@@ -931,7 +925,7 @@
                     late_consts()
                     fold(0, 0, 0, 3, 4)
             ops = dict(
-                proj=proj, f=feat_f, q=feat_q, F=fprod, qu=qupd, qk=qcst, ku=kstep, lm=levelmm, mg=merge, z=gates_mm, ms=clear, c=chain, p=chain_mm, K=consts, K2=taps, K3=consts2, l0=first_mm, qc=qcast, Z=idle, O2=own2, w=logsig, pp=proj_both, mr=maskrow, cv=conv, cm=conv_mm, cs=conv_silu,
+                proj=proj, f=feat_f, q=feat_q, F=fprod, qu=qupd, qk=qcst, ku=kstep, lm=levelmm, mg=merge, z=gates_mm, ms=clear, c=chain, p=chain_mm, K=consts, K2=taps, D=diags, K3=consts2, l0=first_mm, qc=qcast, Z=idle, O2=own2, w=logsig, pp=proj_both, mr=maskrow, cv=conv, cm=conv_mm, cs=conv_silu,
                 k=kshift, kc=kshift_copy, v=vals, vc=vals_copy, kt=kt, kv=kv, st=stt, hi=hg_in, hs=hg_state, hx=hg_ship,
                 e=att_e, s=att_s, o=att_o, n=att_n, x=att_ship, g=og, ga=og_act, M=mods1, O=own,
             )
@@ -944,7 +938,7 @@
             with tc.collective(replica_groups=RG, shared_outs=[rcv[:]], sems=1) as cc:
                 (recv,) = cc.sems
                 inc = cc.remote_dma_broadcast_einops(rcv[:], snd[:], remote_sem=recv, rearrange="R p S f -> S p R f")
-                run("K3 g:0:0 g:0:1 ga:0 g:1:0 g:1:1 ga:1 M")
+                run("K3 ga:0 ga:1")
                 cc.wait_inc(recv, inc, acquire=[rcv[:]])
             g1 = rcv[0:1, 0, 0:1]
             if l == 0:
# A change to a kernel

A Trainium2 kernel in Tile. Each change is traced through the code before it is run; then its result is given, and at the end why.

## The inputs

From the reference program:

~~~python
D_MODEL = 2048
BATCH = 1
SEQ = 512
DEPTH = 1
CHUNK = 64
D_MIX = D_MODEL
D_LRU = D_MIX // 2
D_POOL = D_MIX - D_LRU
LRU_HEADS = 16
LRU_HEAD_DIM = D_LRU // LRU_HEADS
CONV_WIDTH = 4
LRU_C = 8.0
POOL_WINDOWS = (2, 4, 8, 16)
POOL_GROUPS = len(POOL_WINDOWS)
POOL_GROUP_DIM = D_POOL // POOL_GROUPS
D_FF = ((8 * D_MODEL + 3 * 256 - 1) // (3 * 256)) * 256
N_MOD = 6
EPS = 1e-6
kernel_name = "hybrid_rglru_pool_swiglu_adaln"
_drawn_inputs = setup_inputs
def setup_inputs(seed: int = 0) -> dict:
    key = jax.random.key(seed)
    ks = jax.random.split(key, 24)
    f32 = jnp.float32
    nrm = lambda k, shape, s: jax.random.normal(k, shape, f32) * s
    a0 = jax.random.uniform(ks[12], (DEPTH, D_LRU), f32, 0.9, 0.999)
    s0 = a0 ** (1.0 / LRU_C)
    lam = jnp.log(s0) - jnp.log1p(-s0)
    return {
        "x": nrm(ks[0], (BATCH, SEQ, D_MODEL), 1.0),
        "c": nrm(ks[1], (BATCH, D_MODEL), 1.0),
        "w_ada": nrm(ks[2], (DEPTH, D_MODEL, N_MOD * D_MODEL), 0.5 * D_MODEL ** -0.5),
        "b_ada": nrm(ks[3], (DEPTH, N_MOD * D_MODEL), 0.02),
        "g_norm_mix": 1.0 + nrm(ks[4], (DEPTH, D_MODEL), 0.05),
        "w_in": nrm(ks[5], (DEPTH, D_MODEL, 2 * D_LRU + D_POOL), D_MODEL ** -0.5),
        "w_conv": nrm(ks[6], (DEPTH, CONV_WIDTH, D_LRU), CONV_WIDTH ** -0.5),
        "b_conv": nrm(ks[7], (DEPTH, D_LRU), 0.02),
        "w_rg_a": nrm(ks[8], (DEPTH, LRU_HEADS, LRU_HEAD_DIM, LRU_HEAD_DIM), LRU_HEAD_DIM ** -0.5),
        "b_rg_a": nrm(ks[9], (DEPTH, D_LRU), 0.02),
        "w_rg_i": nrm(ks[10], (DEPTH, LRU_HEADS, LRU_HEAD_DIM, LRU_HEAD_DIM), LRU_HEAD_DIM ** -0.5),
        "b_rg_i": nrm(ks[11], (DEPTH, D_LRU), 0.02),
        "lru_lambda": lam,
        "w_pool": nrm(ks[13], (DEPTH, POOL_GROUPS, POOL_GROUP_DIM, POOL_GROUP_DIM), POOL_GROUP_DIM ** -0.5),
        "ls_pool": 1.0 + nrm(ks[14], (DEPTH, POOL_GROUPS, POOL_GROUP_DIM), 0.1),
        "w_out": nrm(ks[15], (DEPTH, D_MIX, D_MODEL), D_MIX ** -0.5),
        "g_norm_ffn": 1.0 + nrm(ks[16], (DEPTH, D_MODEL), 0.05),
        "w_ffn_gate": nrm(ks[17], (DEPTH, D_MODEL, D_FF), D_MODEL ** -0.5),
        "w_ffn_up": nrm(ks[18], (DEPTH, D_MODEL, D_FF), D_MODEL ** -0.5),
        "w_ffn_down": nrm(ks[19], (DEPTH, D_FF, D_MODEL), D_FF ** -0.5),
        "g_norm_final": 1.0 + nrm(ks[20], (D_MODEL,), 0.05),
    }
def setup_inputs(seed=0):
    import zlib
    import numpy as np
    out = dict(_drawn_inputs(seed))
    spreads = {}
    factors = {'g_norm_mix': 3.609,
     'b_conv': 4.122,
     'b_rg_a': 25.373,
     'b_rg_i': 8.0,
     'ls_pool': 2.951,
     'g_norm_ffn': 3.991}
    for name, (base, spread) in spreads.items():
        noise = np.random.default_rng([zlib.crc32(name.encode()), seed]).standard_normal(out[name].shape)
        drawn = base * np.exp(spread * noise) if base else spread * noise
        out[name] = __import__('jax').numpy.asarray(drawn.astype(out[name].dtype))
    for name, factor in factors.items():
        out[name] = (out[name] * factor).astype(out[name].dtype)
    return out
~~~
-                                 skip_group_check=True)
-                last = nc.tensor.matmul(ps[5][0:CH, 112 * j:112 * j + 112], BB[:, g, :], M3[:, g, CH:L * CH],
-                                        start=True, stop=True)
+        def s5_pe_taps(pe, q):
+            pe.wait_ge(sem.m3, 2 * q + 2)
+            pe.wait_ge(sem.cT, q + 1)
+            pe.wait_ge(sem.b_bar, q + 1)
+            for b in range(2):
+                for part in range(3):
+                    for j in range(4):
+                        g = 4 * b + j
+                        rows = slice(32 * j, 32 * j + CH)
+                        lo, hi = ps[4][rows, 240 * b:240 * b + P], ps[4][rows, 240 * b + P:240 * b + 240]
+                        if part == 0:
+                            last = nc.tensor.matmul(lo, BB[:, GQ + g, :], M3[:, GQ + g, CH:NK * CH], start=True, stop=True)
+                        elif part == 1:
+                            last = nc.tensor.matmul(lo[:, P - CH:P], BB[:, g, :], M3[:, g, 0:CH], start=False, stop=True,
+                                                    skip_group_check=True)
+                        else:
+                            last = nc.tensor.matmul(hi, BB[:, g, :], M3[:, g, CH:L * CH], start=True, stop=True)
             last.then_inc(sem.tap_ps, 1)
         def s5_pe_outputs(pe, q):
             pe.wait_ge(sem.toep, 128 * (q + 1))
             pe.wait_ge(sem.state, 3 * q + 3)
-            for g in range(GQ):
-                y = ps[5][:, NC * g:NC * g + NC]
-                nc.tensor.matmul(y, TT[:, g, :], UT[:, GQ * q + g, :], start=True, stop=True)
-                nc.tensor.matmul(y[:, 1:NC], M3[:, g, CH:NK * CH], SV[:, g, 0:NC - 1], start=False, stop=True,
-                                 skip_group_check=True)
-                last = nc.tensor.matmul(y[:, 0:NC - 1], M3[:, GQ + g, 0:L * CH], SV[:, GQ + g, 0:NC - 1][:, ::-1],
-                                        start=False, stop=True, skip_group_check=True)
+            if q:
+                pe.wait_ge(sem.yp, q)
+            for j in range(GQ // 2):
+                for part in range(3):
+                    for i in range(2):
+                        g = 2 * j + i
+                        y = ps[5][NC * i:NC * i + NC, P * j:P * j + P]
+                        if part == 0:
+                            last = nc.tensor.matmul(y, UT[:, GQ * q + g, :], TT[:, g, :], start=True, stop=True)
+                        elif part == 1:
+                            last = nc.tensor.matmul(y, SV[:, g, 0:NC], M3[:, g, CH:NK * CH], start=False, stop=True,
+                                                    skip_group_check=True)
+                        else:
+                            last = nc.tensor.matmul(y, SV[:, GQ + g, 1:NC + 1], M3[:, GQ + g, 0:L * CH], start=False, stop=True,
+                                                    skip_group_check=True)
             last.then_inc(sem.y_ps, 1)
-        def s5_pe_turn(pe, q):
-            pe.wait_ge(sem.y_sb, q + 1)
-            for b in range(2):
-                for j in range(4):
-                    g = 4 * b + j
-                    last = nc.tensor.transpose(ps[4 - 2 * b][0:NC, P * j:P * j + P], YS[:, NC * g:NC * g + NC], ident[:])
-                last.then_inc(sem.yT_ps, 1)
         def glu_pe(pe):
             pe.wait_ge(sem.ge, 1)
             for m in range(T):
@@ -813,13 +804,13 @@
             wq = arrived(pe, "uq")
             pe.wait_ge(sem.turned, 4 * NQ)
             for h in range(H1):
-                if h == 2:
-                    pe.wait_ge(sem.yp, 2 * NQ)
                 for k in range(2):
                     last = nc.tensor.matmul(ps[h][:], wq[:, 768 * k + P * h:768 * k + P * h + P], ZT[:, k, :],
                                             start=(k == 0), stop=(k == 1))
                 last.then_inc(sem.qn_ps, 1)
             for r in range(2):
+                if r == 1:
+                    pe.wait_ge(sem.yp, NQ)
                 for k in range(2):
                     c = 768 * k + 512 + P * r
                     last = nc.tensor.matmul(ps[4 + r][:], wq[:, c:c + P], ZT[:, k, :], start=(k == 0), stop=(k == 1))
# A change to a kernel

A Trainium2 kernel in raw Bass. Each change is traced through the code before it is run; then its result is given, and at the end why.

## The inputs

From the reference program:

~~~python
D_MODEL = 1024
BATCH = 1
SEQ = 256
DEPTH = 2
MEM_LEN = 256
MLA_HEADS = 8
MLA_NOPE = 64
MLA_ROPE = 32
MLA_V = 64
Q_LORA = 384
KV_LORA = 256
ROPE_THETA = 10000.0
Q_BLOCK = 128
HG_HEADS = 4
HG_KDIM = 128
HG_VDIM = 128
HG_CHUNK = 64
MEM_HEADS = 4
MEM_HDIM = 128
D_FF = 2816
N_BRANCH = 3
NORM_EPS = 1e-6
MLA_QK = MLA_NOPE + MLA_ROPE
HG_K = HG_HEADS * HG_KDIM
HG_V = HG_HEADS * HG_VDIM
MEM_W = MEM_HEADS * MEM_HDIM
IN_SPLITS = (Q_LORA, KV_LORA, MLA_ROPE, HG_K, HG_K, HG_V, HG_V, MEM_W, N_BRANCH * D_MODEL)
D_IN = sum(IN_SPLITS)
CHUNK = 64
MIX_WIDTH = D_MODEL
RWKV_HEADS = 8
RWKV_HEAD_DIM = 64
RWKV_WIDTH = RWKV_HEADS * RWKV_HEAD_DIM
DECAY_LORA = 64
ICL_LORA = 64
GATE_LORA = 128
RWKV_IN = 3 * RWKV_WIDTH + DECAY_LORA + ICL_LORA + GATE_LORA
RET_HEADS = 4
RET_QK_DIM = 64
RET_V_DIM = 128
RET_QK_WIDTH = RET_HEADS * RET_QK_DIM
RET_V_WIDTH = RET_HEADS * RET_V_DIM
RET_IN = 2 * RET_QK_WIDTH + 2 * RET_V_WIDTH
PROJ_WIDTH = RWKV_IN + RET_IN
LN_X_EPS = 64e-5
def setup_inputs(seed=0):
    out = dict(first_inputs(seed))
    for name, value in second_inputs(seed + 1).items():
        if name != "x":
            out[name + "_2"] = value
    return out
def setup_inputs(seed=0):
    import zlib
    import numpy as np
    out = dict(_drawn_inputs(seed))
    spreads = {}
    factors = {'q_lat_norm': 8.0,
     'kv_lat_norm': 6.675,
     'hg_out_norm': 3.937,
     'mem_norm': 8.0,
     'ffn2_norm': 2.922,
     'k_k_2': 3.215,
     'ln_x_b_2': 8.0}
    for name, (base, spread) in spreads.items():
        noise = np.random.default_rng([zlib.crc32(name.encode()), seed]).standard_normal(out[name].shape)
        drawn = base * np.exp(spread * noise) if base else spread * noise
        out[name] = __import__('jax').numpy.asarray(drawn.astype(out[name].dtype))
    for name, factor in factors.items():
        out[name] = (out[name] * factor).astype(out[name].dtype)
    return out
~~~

- _WHAT IS EXPECTED_
Could you return exactly the lines above from the line with "MLA_ROPE = 32" to the line with "for name, value", both included, and nothing else?

- _TASK RESPONSE_
MLA_ROPE = 32
MLA_V = 64
Q_LORA = 384
KV_LORA = 256
ROPE_THETA = 10000.0
Q_BLOCK = 128
HG_HEADS = 4
HG_KDIM = 128
HG_VDIM = 128
HG_CHUNK = 64
MEM_HEADS = 4
MEM_HDIM = 128
D_FF = 2816
N_BRANCH = 3
NORM_EPS = 1e-6
MLA_QK = MLA_NOPE + MLA_ROPE
HG_K = HG_HEADS * HG_KDIM
HG_V = HG_HEADS * HG_VDIM
MEM_W = MEM_HEADS * MEM_HDIM
IN_SPLITS = (Q_LORA, KV_LORA, MLA_ROPE, HG_K, HG_K, HG_V, HG_V, MEM_W, N_BRANCH * D_MODEL)
D_IN = sum(IN_SPLITS)
CHUNK = 64
MIX_WIDTH = D_MODEL
RWKV_HEADS = 8
RWKV_HEAD_DIM = 64
RWKV_WIDTH = RWKV_HEADS * RWKV_HEAD_DIM
DECAY_LORA = 64
ICL_LORA = 64
GATE_LORA = 128
RWKV_IN = 3 * RWKV_WIDTH + DECAY_LORA + ICL_LORA + GATE_LORA
RET_HEADS = 4
RET_QK_DIM = 64
RET_V_DIM = 128
RET_QK_WIDTH = RET_HEADS * RET_QK_DIM
RET_V_WIDTH = RET_HEADS * RET_V_DIM
RET_IN = 2 * RET_QK_WIDTH + 2 * RET_V_WIDTH
PROJ_WIDTH = RWKV_IN + RET_IN
LN_X_EPS = 64e-5
def setup_inputs(seed=0):
    out = dict(first_inputs(seed))
    for name, value in second_inputs(seed + 1).items():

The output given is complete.